Transcribe the data. Leave out nothing.
━━ Records for this exercise
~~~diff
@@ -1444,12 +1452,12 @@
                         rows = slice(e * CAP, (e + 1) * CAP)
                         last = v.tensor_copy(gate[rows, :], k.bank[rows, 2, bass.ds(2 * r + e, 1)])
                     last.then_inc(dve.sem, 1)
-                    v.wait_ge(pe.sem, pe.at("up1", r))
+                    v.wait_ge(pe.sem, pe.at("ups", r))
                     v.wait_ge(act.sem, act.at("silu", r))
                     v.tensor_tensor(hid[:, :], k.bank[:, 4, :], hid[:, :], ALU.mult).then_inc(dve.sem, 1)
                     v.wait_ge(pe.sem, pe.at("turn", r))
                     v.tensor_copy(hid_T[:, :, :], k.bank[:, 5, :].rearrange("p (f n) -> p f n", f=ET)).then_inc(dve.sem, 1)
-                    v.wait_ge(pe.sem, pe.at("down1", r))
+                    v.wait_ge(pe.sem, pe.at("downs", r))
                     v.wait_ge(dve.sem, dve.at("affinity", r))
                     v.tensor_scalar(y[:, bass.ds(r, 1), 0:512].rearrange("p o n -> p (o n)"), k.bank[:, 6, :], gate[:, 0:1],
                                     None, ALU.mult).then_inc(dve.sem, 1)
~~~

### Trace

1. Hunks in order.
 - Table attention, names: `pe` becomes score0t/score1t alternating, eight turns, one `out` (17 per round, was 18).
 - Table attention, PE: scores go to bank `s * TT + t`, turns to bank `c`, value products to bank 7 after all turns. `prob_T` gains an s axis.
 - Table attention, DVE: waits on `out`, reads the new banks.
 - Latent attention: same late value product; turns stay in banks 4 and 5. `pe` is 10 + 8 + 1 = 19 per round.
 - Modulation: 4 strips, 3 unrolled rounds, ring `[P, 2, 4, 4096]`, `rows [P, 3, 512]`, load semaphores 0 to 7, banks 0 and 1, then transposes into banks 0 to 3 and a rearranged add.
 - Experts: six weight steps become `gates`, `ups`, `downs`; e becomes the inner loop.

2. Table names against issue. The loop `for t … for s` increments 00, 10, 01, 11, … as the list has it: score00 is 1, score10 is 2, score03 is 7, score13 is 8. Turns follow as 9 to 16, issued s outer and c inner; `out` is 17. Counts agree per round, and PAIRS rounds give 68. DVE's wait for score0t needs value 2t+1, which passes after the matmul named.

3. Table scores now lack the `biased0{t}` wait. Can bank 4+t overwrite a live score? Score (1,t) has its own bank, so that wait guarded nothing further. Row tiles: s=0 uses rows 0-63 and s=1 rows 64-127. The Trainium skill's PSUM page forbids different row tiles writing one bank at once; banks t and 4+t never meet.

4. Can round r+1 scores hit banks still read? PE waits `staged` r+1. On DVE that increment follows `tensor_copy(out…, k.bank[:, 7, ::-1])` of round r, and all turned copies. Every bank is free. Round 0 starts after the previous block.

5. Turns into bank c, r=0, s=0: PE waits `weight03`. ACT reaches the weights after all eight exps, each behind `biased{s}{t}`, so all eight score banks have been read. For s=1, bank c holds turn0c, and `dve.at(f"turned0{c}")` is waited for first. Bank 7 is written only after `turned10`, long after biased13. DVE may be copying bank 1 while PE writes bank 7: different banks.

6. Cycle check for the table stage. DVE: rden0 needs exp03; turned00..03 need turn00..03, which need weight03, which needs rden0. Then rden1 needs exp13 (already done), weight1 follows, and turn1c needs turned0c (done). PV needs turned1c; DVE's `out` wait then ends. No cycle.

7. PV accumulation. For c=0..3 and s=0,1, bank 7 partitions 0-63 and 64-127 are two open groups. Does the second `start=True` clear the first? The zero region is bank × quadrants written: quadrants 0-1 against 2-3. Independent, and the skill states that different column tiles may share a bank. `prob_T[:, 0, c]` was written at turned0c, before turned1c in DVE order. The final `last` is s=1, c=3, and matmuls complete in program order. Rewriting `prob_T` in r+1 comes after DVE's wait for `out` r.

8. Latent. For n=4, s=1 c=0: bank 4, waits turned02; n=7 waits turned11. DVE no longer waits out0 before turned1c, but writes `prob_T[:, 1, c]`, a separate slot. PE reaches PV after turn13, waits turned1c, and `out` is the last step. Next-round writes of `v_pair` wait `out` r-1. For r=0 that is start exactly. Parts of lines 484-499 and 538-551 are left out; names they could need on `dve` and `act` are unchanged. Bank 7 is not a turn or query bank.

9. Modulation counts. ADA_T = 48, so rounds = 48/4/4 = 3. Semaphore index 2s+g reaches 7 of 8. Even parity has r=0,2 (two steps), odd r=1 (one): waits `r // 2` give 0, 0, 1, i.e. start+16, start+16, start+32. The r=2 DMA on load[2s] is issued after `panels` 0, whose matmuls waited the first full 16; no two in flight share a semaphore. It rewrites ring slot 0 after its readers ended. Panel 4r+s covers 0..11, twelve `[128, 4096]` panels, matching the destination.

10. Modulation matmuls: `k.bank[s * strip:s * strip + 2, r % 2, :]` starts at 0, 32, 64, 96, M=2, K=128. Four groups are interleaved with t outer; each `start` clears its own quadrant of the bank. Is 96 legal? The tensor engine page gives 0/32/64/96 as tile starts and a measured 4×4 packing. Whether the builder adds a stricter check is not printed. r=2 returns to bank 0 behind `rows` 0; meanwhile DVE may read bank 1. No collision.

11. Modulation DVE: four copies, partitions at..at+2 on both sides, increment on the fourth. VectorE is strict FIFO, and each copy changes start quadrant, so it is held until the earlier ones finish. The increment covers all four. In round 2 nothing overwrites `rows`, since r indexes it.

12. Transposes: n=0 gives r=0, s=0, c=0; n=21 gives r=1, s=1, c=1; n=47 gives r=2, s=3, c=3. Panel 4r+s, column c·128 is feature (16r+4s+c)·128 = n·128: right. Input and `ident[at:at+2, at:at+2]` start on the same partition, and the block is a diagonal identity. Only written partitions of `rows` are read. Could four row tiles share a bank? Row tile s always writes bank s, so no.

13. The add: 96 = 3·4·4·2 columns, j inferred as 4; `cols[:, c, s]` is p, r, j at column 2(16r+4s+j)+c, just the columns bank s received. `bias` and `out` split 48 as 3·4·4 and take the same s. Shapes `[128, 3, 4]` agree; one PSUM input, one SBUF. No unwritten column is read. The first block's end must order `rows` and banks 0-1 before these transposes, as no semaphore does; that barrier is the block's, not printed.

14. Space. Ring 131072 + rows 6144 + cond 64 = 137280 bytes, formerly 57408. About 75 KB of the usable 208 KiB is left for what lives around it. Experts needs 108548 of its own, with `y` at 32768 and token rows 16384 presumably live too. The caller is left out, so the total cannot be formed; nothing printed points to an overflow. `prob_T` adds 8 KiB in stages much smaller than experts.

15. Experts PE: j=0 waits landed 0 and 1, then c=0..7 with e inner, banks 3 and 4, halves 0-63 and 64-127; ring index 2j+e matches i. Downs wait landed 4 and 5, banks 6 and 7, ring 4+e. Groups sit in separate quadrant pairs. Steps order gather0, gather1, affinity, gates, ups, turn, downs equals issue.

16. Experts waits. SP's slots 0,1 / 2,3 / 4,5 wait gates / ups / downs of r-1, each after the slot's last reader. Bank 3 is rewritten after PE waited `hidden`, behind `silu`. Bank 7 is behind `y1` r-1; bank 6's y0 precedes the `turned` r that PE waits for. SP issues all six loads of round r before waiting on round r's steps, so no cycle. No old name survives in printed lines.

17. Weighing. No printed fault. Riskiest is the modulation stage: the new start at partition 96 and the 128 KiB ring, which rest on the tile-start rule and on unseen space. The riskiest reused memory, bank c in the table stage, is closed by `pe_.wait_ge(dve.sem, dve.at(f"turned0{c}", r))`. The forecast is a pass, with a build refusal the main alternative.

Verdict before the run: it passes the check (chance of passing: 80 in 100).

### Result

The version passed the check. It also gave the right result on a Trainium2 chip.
━━━━
» **Answer**
~~~diff
@@ -1444,12 +1452,12 @@
                         rows = slice(e * CAP, (e + 1) * CAP)
                         last = v.tensor_copy(gate[rows, :], k.bank[rows, 2, bass.ds(2 * r + e, 1)])
                     last.then_inc(dve.sem, 1)
-                    v.wait_ge(pe.sem, pe.at("up1", r))
+                    v.wait_ge(pe.sem, pe.at("ups", r))
                     v.wait_ge(act.sem, act.at("silu", r))
                     v.tensor_tensor(hid[:, :], k.bank[:, 4, :], hid[:, :], ALU.mult).then_inc(dve.sem, 1)
                     v.wait_ge(pe.sem, pe.at("turn", r))
                     v.tensor_copy(hid_T[:, :, :], k.bank[:, 5, :].rearrange("p (f n) -> p f n", f=ET)).then_inc(dve.sem, 1)
-                    v.wait_ge(pe.sem, pe.at("down1", r))
+                    v.wait_ge(pe.sem, pe.at("downs", r))
                     v.wait_ge(dve.sem, dve.at("affinity", r))
                     v.tensor_scalar(y[:, bass.ds(r, 1), 0:512].rearrange("p o n -> p (o n)"), k.bank[:, 6, :], gate[:, 0:1],
                                     None, ALU.mult).then_inc(dve.sem, 1)
~~~

### Trace

1. Hunks in order.
 - Table attention, names: `pe` becomes score0t/score1t alternating, eight turns, one `out` (17 per round, was 18).
 - Table attention, PE: scores go to bank `s * TT + t`, turns to bank `c`, value products to bank 7 after all turns. `prob_T` gains an s axis.
 - Table attention, DVE: waits on `out`, reads the new banks.
 - Latent attention: same late value product; turns stay in banks 4 and 5. `pe` is 10 + 8 + 1 = 19 per round.
 - Modulation: 4 strips, 3 unrolled rounds, ring `[P, 2, 4, 4096]`, `rows [P, 3, 512]`, load semaphores 0 to 7, banks 0 and 1, then transposes into banks 0 to 3 and a rearranged add.
 - Experts: six weight steps become `gates`, `ups`, `downs`; e becomes the inner loop.

2. Table names against issue. The loop `for t … for s` increments 00, 10, 01, 11, … as the list has it: score00 is 1, score10 is 2, score03 is 7, score13 is 8. Turns follow as 9 to 16, issued s outer and c inner; `out` is 17. Counts agree per round, and PAIRS rounds give 68. DVE's wait for score0t needs value 2t+1, which passes after the matmul named.

3. Table scores now lack the `biased0{t}` wait. Can bank 4+t overwrite a live score? Score (1,t) has its own bank, so that wait guarded nothing further. Row tiles: s=0 uses rows 0-63 and s=1 rows 64-127. The Trainium skill's PSUM page forbids different row tiles writing one bank at once; banks t and 4+t never meet.

4. Can round r+1 scores hit banks still read? PE waits `staged` r+1. On DVE that increment follows `tensor_copy(out…, k.bank[:, 7, ::-1])` of round r, and all turned copies. Every bank is free. Round 0 starts after the previous block.

5. Turns into bank c, r=0, s=0: PE waits `weight03`. ACT reaches the weights after all eight exps, each behind `biased{s}{t}`, so all eight score banks have been read. For s=1, bank c holds turn0c, and `dve.at(f"turned0{c}")` is waited for first. Bank 7 is written only after `turned10`, long after biased13. DVE may be copying bank 1 while PE writes bank 7: different banks.

6. Cycle check for the table stage. DVE: rden0 needs exp03; turned00..03 need turn00..03, which need weight03, which needs rden0. Then rden1 needs exp13 (already done), weight1 follows, and turn1c needs turned0c (done). PV needs turned1c; DVE's `out` wait then ends. No cycle.

7. PV accumulation. For c=0..3 and s=0,1, bank 7 partitions 0-63 and 64-127 are two open groups. Does the second `start=True` clear the first? The zero region is bank × quadrants written: quadrants 0-1 against 2-3. Independent, and the skill states that different column tiles may share a bank. `prob_T[:, 0, c]` was written at turned0c, before turned1c in DVE order. The final `last` is s=1, c=3, and matmuls complete in program order. Rewriting `prob_T` in r+1 comes after DVE's wait for `out` r.

8. Latent. For n=4, s=1 c=0: bank 4, waits turned02; n=7 waits turned11. DVE no longer waits out0 before turned1c, but writes `prob_T[:, 1, c]`, a separate slot. PE reaches PV after turn13, waits turned1c, and `out` is the last step. Next-round writes of `v_pair` wait `out` r-1. For r=0 that is start exactly. Parts of lines 484-499 and 538-551 are left out; names they could need on `dve` and `act` are unchanged. Bank 7 is not a turn or query bank.

9. Modulation counts. ADA_T = 48, so rounds = 48/4/4 = 3. Semaphore index 2s+g reaches 7 of 8. Even parity has r=0,2 (two steps), odd r=1 (one): waits `r // 2` give 0, 0, 1, i.e. start+16, start+16, start+32. The r=2 DMA on load[2s] is issued after `panels` 0, whose matmuls waited the first full 16; no two in flight share a semaphore. It rewrites ring slot 0 after its readers ended. Panel 4r+s covers 0..11, twelve `[128, 4096]` panels, matching the destination.

10. Modulation matmuls: `k.bank[s * strip:s * strip + 2, r % 2, :]` starts at 0, 32, 64, 96, M=2, K=128. Four groups are interleaved with t outer; each `start` clears its own quadrant of the bank. Is 96 legal? The tensor engine page gives 0/32/64/96 as tile starts and a measured 4×4 packing. Whether the builder adds a stricter check is not printed. r=2 returns to bank 0 behind `rows` 0; meanwhile DVE may read bank 1. No collision.

11. Modulation DVE: four copies, partitions at..at+2 on both sides, increment on the fourth. VectorE is strict FIFO, and each copy changes start quadrant, so it is held until the earlier ones finish. The increment covers all four. In round 2 nothing overwrites `rows`, since r indexes it.

12. Transposes: n=0 gives r=0, s=0, c=0; n=21 gives r=1, s=1, c=1; n=47 gives r=2, s=3, c=3. Panel 4r+s, column c·128 is feature (16r+4s+c)·128 = n·128: right. Input and `ident[at:at+2, at:at+2]` start on the same partition, and the block is a diagonal identity. Only written partitions of `rows` are read. Could four row tiles share a bank? Row tile s always writes bank s, so no.

13. The add: 96 = 3·4·4·2 columns, j inferred as 4; `cols[:, c, s]` is p, r, j at column 2(16r+4s+j)+c, just the columns bank s received. `bias` and `out` split 48 as 3·4·4 and take the same s. Shapes `[128, 3, 4]` agree; one PSUM input, one SBUF. No unwritten column is read. The first block's end must order `rows` and banks 0-1 before these transposes, as no semaphore does; that barrier is the block's, not printed.

14. Space. Ring 131072 + rows 6144 + cond 64 = 137280 bytes, formerly 57408. About 75 KB of the usable 208 KiB is left for what lives around it. Experts needs 108548 of its own, with `y` at 32768 and token rows 16384 presumably live too. The caller is left out, so the total cannot be formed; nothing printed points to an overflow. `prob_T` adds 8 KiB in stages much smaller than experts.

15. Experts PE: j=0 waits landed 0 and 1, then c=0..7 with e inner, banks 3 and 4, halves 0-63 and 64-127; ring index 2j+e matches i. Downs wait landed 4 and 5, banks 6 and 7, ring 4+e. Groups sit in separate quadrant pairs. Steps order gather0, gather1, affinity, gates, ups, turn, downs equals issue.

16. Experts waits. SP's slots 0,1 / 2,3 / 4,5 wait gates / ups / downs of r-1, each after the slot's last reader. Bank 3 is rewritten after PE waited `hidden`, behind `silu`. Bank 7 is behind `y1` r-1; bank 6's y0 precedes the `turned` r that PE waits for. SP issues all six loads of round r before waiting on round r's steps, so no cycle. No old name survives in printed lines.

17. Weighing. No printed fault. Riskiest is the modulation stage: the new start at partition 96 and the 128 KiB ring, which rest on the tile-start rule and on unseen space. The riskiest reused memory, bank c in the table stage, is closed by `pe_.wait_ge(dve.sem, dve.at(f"turned0{c}", r))`. The forecast is a pass, with a build refusal the main alternative.

Verdict before the run: it passes the check (chance of passing: 80 in 100).

### Result

The version passed the check. It also gave the right result on a Trainium2 chip.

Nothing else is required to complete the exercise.